● TASK DETAILS
Reproduce, exactly and in full, only the lines below from the one containing "the gather waits" through the one containing "no open interval.".

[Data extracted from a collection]

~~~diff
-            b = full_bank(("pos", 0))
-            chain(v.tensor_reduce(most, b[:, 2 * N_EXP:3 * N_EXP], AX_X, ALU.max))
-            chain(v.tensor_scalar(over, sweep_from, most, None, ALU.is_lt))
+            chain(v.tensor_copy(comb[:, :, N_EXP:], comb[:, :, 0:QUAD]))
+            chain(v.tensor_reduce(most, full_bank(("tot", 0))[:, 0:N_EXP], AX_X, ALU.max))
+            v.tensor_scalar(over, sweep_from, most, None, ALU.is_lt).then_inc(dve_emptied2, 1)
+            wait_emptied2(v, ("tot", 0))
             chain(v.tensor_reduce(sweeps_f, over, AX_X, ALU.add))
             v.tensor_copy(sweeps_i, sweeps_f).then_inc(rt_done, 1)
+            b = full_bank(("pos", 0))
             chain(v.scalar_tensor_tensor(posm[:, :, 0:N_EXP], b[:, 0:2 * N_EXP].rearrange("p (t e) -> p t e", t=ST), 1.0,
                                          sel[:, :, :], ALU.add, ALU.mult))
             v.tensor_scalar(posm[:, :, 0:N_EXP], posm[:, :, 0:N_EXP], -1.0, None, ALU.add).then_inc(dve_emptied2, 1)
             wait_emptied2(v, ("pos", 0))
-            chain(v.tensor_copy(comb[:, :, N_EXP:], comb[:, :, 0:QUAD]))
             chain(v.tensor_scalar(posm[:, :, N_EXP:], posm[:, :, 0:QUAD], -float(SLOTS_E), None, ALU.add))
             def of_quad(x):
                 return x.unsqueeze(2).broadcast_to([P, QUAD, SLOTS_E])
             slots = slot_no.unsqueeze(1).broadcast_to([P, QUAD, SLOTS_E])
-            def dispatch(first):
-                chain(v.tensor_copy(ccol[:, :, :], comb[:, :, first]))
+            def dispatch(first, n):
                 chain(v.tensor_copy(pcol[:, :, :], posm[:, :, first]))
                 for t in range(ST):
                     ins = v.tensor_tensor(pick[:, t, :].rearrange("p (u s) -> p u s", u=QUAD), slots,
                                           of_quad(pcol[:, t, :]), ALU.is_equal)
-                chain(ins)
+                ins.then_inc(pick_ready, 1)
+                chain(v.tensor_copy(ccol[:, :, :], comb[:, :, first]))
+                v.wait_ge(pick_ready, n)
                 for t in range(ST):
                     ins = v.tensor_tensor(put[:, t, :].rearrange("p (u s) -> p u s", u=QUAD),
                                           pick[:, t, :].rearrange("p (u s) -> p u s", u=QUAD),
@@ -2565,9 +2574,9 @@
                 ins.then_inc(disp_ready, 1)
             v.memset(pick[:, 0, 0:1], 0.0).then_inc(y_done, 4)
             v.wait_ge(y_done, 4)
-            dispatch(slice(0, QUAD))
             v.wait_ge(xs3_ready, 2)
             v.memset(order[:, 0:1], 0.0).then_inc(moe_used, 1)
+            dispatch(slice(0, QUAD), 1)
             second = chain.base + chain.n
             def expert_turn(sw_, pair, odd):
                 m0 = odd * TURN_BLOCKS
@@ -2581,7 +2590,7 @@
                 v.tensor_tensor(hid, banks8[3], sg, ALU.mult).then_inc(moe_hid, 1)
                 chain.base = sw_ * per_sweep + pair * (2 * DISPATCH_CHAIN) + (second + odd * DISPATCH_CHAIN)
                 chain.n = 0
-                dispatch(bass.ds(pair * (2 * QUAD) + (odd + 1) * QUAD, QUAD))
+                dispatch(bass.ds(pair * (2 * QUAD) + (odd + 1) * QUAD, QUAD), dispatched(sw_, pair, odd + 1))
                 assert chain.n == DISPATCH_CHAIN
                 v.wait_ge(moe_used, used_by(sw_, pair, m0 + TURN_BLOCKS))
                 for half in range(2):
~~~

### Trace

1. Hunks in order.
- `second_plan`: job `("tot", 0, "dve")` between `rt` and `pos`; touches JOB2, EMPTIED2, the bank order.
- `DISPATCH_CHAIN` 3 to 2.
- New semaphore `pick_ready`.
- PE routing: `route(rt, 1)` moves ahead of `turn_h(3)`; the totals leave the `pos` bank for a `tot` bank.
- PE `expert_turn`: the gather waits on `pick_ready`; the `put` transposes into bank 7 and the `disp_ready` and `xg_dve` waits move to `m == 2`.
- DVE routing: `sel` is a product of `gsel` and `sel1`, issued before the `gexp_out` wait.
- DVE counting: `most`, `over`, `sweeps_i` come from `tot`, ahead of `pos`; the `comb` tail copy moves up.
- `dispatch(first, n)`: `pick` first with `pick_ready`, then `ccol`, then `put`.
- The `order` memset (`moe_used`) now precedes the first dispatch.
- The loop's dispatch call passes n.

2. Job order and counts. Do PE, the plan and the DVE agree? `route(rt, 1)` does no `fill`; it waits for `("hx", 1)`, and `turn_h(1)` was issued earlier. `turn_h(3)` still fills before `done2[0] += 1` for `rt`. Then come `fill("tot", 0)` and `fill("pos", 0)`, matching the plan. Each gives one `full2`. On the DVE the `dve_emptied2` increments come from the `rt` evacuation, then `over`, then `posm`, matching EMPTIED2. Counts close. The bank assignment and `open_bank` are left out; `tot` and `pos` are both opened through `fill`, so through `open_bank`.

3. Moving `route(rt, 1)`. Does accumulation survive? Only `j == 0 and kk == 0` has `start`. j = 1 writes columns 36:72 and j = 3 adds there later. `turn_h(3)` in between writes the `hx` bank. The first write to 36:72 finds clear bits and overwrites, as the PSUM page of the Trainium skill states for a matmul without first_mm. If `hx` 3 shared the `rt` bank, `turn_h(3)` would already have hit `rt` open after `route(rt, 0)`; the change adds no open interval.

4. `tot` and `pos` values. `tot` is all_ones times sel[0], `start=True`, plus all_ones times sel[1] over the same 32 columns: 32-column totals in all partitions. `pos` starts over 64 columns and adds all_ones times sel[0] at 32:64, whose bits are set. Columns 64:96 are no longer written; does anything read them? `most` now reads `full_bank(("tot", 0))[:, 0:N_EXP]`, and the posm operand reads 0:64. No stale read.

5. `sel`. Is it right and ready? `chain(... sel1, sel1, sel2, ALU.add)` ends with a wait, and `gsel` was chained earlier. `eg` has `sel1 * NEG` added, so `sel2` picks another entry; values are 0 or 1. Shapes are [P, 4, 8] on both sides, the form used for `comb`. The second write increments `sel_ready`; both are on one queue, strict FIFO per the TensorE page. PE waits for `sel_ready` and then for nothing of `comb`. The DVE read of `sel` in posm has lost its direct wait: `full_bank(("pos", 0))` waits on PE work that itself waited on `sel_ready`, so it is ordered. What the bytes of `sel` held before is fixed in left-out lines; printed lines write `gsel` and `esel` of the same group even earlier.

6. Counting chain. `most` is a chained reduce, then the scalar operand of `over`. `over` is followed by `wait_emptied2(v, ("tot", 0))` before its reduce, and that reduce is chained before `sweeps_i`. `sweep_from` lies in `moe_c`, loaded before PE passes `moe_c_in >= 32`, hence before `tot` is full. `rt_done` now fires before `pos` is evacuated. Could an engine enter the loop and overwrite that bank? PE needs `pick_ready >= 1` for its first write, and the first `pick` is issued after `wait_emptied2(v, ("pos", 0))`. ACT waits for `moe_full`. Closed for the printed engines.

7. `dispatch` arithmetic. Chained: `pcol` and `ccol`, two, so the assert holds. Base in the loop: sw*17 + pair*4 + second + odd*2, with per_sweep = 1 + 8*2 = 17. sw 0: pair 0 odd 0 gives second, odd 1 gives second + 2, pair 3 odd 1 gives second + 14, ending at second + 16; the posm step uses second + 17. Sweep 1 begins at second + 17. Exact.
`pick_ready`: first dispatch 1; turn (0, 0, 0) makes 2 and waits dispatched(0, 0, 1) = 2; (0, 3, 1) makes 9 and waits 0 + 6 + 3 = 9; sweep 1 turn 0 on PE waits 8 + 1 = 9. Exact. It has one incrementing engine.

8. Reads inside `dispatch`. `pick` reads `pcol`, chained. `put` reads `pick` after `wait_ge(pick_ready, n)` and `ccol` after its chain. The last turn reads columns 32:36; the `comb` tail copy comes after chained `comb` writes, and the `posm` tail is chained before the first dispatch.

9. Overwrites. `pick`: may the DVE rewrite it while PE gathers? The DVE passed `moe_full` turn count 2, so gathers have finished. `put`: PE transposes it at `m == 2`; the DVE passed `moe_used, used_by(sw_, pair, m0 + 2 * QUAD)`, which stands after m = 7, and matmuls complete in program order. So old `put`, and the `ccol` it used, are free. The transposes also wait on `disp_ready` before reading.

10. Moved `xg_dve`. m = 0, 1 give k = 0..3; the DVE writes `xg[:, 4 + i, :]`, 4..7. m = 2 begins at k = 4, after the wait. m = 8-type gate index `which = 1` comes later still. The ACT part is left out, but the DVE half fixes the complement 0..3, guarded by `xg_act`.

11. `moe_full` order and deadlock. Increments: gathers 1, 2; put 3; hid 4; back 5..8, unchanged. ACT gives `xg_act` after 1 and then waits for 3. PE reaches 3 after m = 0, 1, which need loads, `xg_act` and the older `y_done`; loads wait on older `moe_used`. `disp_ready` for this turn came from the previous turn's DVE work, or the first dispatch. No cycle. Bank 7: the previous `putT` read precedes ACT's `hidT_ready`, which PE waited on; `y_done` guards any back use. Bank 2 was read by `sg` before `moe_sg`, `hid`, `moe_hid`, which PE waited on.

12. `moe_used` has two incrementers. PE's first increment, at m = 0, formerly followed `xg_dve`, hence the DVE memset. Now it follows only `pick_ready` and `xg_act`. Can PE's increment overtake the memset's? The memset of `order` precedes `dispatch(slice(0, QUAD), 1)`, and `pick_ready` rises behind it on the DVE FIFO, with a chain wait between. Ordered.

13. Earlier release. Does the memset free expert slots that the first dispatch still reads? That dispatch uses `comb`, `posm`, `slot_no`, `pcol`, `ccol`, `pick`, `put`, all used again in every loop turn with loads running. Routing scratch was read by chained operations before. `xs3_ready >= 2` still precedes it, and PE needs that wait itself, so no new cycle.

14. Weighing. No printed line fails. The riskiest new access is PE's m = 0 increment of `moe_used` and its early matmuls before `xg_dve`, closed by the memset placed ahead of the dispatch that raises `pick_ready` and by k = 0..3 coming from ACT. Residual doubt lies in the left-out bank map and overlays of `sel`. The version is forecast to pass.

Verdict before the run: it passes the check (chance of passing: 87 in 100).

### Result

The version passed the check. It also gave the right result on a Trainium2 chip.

● COMPLETED TASK
- PE `expert_turn`: the gather waits on `pick_ready`; the `put` transposes into bank 7 and the `disp_ready` and `xg_dve` waits move to `m == 2`.
- DVE routing: `sel` is a product of `gsel` and `sel1`, issued before the `gexp_out` wait.
- DVE counting: `most`, `over`, `sweeps_i` come from `tot`, ahead of `pos`; the `comb` tail copy moves up.
- `dispatch(first, n)`: `pick` first with `pick_ready`, then `ccol`, then `put`.
- The `order` memset (`moe_used`) now precedes the first dispatch.
- The loop's dispatch call passes n.

2. Job order and counts. Do PE, the plan and the DVE agree? `route(rt, 1)` does no `fill`; it waits for `("hx", 1)`, and `turn_h(1)` was issued earlier. `turn_h(3)` still fills before `done2[0] += 1` for `rt`. Then come `fill("tot", 0)` and `fill("pos", 0)`, matching the plan. Each gives one `full2`. On the DVE the `dve_emptied2` increments come from the `rt` evacuation, then `over`, then `posm`, matching EMPTIED2. Counts close. The bank assignment and `open_bank` are left out; `tot` and `pos` are both opened through `fill`, so through `open_bank`.

3. Moving `route(rt, 1)`. Does accumulation survive? Only `j == 0 and kk == 0` has `start`. j = 1 writes columns 36:72 and j = 3 adds there later. `turn_h(3)` in between writes the `hx` bank. The first write to 36:72 finds clear bits and overwrites, as the PSUM page of the Trainium skill states for a matmul without first_mm. If `hx` 3 shared the `rt` bank, `turn_h(3)` would already have hit `rt` open after `route(rt, 0)`; the change adds no open interval.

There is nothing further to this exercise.